*What to work on*: Somewhere below is a line with "equal the old ones." and, later, a line with "are left out."; repeat those two lines and all the lines between them, exactly as they are.

*Available records*:
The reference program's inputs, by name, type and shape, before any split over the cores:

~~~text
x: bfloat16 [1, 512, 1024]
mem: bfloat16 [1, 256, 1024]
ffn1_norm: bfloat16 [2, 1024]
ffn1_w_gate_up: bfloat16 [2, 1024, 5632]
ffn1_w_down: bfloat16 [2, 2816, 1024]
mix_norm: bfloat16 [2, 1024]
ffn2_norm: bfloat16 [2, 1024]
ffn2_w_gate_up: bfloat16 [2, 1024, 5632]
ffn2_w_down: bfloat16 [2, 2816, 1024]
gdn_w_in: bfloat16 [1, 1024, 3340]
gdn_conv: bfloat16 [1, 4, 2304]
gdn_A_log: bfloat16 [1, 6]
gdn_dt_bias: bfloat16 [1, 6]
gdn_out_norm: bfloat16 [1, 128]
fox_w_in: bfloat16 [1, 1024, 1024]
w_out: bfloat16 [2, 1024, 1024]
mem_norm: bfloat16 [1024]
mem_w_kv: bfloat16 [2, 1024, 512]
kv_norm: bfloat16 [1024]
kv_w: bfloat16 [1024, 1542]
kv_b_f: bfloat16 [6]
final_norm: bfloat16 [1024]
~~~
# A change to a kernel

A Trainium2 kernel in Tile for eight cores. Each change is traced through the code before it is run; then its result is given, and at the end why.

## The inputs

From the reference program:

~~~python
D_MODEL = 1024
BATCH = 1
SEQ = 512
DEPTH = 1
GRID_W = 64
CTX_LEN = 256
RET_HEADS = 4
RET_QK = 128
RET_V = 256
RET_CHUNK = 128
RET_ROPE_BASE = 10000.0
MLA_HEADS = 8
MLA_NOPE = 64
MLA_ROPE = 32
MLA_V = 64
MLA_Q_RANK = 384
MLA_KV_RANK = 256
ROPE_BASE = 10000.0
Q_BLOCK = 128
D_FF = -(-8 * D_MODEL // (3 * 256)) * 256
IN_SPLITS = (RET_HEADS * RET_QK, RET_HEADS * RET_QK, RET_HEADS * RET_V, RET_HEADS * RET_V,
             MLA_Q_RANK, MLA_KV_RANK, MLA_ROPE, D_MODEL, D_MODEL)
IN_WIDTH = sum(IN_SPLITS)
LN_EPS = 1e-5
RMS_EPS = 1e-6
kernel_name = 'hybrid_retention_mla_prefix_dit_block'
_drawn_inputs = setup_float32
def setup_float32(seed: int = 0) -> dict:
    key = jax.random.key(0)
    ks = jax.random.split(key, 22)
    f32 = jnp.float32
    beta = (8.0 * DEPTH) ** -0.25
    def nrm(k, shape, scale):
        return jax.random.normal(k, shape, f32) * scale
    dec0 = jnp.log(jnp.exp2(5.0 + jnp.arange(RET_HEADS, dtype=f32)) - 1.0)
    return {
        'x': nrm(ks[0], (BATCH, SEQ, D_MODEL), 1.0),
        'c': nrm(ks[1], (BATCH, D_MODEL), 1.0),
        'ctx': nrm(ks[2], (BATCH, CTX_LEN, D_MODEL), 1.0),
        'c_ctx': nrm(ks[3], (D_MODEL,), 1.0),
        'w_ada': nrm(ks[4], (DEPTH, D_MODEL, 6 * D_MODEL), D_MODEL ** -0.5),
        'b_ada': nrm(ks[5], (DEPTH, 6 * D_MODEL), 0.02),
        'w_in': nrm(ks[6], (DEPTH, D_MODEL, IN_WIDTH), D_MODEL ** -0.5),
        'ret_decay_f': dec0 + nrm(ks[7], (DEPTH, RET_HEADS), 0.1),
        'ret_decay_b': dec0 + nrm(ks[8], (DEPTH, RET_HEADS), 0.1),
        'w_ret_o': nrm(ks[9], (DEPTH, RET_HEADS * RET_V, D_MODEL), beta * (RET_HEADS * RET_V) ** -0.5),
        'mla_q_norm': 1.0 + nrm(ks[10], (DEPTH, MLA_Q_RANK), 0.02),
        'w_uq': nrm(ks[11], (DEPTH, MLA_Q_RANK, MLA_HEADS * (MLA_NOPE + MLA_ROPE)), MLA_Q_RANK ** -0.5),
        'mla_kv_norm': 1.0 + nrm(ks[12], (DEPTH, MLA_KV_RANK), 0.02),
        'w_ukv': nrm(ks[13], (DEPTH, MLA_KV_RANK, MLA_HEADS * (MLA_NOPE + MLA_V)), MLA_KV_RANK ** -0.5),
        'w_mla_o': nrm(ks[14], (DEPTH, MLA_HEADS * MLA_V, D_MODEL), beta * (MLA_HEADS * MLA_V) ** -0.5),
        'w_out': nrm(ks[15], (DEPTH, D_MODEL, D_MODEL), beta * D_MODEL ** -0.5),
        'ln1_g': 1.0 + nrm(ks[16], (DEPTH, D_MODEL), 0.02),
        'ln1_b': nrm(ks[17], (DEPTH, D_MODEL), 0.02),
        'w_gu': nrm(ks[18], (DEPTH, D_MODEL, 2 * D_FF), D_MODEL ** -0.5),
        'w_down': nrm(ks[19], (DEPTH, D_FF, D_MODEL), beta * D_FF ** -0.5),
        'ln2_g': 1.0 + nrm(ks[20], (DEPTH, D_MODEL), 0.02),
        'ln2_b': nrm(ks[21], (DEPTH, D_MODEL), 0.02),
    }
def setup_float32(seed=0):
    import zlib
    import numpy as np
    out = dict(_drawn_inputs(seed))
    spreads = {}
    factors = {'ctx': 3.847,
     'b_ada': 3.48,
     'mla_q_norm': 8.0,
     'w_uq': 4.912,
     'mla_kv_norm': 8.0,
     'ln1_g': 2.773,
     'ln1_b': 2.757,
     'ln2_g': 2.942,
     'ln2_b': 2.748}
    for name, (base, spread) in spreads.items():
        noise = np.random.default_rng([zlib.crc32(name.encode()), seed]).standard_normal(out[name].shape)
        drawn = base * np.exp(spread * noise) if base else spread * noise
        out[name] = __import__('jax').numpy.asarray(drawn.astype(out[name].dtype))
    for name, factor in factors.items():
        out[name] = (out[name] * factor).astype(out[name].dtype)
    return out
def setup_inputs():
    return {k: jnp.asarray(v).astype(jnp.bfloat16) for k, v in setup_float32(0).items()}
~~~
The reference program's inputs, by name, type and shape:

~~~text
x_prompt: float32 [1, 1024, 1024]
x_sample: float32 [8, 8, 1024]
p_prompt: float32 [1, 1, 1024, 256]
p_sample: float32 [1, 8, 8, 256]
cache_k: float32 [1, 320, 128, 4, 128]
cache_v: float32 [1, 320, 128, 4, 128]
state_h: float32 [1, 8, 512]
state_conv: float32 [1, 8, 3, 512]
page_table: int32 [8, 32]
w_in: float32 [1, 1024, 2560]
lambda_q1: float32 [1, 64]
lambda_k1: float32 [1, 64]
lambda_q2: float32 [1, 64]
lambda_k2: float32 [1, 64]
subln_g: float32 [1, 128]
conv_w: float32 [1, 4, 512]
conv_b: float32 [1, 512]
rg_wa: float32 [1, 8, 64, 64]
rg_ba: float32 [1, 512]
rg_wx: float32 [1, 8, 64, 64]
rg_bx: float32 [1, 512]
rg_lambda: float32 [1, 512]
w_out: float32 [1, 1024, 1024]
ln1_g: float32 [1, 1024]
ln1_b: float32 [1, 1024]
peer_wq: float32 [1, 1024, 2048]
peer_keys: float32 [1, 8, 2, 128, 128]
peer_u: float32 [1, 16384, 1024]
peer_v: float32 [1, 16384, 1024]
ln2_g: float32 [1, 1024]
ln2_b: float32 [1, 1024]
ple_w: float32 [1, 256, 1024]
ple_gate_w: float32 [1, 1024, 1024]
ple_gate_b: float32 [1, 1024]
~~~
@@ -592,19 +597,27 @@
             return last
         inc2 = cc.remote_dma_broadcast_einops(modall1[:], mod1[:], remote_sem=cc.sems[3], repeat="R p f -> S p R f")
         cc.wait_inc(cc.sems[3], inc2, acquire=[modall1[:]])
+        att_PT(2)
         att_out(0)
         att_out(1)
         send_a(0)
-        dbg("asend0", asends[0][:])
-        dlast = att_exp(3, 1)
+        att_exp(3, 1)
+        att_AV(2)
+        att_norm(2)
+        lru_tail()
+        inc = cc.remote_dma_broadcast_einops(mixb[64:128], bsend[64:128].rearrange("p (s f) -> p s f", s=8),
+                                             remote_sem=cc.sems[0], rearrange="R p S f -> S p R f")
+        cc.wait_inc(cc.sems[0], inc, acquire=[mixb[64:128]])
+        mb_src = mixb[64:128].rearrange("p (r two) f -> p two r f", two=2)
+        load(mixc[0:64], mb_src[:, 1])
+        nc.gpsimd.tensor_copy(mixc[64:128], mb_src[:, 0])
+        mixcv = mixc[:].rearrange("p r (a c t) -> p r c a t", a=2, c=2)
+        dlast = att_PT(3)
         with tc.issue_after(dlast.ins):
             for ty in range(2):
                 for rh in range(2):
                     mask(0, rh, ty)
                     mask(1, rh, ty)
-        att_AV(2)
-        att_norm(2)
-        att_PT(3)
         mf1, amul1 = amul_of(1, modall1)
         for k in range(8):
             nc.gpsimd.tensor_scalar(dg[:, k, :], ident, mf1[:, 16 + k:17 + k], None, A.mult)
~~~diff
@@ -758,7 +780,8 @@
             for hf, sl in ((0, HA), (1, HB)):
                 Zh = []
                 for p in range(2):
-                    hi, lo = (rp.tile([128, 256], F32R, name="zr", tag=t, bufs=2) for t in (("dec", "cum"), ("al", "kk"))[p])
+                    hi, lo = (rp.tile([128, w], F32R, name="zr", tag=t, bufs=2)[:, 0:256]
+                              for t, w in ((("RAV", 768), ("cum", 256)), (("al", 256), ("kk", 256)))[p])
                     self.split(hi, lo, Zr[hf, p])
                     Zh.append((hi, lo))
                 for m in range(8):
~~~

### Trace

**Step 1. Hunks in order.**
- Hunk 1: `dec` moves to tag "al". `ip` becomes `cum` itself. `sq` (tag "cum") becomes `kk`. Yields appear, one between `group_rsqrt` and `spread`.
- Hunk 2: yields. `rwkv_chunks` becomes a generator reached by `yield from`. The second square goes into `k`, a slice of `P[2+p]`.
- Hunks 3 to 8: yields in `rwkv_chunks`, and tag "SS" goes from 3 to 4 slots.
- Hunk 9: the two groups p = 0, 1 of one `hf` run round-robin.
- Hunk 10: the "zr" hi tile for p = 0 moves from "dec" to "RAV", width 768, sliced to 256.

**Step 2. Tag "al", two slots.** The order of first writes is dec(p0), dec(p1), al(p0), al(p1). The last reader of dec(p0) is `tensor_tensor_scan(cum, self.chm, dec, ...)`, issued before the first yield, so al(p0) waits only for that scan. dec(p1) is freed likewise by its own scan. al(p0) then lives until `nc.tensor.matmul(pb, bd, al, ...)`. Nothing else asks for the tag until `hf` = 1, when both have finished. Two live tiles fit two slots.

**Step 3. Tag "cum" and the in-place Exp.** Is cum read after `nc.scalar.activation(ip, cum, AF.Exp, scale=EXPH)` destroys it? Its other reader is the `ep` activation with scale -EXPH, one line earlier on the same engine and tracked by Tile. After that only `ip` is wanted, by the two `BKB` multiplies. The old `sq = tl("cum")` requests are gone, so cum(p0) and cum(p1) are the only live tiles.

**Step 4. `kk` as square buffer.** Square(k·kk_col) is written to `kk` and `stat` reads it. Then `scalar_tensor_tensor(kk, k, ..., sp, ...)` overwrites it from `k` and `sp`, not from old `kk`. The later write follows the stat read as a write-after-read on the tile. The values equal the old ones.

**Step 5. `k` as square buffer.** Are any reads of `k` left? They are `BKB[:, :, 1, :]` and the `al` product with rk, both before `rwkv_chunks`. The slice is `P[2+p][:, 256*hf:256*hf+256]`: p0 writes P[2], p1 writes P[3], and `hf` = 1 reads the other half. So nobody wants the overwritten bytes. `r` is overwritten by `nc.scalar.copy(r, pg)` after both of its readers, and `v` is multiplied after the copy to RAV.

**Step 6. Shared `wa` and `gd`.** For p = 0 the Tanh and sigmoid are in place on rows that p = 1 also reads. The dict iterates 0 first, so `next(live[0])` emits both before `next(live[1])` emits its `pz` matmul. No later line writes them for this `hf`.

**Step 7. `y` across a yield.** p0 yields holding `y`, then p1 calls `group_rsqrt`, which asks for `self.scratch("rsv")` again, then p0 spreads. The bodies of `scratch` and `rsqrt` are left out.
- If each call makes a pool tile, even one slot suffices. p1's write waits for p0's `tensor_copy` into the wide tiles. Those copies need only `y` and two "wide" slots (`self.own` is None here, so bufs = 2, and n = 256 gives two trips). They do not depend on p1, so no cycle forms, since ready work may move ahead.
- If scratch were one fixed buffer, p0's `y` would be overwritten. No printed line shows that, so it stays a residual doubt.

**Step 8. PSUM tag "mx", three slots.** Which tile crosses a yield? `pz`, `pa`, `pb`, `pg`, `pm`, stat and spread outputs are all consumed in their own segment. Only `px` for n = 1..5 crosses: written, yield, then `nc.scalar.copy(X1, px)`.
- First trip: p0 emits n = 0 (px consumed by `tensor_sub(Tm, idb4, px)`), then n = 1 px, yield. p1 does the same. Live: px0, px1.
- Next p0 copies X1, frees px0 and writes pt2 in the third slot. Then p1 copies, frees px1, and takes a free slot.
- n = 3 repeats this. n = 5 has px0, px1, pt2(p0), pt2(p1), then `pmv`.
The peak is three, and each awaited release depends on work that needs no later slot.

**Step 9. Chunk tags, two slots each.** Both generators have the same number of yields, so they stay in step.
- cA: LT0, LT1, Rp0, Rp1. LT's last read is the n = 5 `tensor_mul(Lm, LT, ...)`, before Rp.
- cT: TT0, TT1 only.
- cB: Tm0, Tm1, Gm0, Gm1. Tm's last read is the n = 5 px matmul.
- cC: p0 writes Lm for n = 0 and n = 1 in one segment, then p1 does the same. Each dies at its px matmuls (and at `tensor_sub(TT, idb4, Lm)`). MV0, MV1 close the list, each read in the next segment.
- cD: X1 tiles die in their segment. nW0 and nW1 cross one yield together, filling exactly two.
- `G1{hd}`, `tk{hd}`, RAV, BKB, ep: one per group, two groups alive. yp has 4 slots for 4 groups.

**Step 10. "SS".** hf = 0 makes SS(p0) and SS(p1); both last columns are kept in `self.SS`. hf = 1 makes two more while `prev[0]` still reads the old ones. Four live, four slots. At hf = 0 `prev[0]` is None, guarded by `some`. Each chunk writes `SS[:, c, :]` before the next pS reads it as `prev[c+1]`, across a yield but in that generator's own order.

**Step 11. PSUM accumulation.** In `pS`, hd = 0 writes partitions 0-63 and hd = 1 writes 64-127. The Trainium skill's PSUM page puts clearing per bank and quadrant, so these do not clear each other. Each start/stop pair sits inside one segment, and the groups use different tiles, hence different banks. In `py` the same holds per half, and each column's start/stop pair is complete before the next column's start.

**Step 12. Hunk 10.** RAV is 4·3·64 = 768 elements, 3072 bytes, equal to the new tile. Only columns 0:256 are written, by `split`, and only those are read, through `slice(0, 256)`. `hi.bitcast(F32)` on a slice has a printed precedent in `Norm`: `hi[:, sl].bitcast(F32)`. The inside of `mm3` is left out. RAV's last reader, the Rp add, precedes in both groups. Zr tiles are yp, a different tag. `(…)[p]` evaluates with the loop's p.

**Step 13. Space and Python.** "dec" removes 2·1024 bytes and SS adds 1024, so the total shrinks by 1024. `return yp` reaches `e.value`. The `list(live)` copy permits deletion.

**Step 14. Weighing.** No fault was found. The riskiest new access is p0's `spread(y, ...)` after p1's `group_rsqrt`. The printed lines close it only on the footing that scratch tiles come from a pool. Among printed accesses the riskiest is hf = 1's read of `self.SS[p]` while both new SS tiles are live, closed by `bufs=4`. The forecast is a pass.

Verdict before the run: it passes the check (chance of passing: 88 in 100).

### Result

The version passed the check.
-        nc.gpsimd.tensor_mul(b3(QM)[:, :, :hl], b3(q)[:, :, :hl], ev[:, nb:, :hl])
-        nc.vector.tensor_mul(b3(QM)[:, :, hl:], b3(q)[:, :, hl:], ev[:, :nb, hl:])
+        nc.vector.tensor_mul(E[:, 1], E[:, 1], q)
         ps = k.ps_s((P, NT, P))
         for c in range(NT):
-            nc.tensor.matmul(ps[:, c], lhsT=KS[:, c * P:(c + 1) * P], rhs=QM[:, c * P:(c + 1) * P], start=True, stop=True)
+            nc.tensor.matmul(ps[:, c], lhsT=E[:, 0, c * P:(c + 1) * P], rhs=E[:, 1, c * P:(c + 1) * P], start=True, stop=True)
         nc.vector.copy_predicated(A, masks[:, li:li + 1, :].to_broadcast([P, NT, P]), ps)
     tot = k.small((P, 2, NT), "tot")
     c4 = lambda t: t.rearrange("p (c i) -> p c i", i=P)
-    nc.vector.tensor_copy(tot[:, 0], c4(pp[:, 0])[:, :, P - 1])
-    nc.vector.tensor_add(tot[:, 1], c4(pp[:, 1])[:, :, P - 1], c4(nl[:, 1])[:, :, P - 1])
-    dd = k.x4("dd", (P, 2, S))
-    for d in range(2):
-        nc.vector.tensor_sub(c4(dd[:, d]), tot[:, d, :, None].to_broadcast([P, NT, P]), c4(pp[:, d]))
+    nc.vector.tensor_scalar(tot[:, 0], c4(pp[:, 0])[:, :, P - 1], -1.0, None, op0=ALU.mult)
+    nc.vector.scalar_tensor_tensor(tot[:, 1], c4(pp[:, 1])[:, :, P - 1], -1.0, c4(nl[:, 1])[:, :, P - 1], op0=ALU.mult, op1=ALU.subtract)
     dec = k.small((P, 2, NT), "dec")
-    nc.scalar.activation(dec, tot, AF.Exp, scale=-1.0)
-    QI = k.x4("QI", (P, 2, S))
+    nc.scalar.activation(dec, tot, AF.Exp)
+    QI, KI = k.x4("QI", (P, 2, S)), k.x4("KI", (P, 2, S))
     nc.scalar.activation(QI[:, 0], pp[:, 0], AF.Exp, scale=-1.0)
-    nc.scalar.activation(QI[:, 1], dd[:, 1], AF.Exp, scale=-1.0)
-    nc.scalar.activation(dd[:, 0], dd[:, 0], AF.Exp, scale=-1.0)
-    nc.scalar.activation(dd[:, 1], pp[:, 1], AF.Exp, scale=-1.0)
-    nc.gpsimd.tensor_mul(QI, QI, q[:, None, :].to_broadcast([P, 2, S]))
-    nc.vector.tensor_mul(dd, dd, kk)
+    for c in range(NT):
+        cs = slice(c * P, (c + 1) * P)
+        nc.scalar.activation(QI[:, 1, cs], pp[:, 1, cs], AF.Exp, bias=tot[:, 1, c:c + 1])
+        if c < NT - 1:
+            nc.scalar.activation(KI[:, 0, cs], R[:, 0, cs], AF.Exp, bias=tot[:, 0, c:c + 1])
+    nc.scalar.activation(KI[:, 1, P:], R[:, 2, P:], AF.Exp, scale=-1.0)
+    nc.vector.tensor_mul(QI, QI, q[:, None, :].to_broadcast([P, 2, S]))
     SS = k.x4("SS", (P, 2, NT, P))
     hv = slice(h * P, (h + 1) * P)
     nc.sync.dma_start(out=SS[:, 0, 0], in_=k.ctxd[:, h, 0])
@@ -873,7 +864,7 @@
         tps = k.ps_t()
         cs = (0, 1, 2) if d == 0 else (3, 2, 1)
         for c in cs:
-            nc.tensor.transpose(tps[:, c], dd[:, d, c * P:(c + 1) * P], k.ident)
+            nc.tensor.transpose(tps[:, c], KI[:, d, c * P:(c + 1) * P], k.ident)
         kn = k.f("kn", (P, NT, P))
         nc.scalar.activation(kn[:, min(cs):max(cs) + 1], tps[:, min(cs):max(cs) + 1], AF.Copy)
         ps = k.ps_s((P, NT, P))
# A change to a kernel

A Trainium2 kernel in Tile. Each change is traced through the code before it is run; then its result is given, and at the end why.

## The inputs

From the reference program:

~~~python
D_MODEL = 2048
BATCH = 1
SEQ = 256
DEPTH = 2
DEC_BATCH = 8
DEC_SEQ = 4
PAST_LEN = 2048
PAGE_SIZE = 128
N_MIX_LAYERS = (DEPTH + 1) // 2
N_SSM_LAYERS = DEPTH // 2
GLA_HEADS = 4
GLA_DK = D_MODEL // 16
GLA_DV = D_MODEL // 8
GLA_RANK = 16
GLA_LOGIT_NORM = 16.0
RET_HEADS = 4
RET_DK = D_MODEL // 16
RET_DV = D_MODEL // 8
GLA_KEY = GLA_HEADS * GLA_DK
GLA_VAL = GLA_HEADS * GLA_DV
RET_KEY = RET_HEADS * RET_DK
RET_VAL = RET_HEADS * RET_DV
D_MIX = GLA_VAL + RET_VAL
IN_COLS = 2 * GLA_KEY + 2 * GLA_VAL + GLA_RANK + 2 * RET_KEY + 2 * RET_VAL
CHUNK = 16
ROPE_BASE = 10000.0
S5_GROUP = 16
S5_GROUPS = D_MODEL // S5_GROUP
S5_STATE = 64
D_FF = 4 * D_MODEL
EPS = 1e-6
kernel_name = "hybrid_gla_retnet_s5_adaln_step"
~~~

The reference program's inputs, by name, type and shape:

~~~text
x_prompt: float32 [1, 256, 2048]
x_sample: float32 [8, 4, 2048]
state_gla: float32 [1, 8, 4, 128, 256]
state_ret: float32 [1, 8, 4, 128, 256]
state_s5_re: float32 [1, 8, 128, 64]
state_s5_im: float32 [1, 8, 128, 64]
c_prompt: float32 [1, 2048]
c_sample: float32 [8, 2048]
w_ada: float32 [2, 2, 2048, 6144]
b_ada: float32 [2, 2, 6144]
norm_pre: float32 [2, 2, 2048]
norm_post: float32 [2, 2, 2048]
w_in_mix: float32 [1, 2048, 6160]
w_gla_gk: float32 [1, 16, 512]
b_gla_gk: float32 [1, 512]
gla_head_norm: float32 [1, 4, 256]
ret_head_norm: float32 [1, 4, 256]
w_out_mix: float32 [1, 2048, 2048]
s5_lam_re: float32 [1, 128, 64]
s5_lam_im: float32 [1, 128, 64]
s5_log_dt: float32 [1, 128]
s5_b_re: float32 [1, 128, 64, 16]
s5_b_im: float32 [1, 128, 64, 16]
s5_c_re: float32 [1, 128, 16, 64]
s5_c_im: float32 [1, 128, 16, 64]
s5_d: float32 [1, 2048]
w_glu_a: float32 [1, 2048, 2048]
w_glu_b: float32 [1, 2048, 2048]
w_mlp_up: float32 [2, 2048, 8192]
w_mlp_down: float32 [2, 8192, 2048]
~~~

*Output of the task*:
**Step 4. `kk` as square buffer.** Square(k·kk_col) is written to `kk` and `stat` reads it. Then `scalar_tensor_tensor(kk, k, ..., sp, ...)` overwrites it from `k` and `sp`, not from old `kk`. The later write follows the stat read as a write-after-read on the tile. The values equal the old ones.

**Step 5. `k` as square buffer.** Are any reads of `k` left? They are `BKB[:, :, 1, :]` and the `al` product with rk, both before `rwkv_chunks`. The slice is `P[2+p][:, 256*hf:256*hf+256]`: p0 writes P[2], p1 writes P[3], and `hf` = 1 reads the other half. So nobody wants the overwritten bytes. `r` is overwritten by `nc.scalar.copy(r, pg)` after both of its readers, and `v` is multiplied after the copy to RAV.

**Step 6. Shared `wa` and `gd`.** For p = 0 the Tanh and sigmoid are in place on rows that p = 1 also reads. The dict iterates 0 first, so `next(live[0])` emits both before `next(live[1])` emits its `pz` matmul. No later line writes them for this `hf`.

**Step 7. `y` across a yield.** p0 yields holding `y`, then p1 calls `group_rsqrt`, which asks for `self.scratch("rsv")` again, then p0 spreads. The bodies of `scratch` and `rsqrt` are left out.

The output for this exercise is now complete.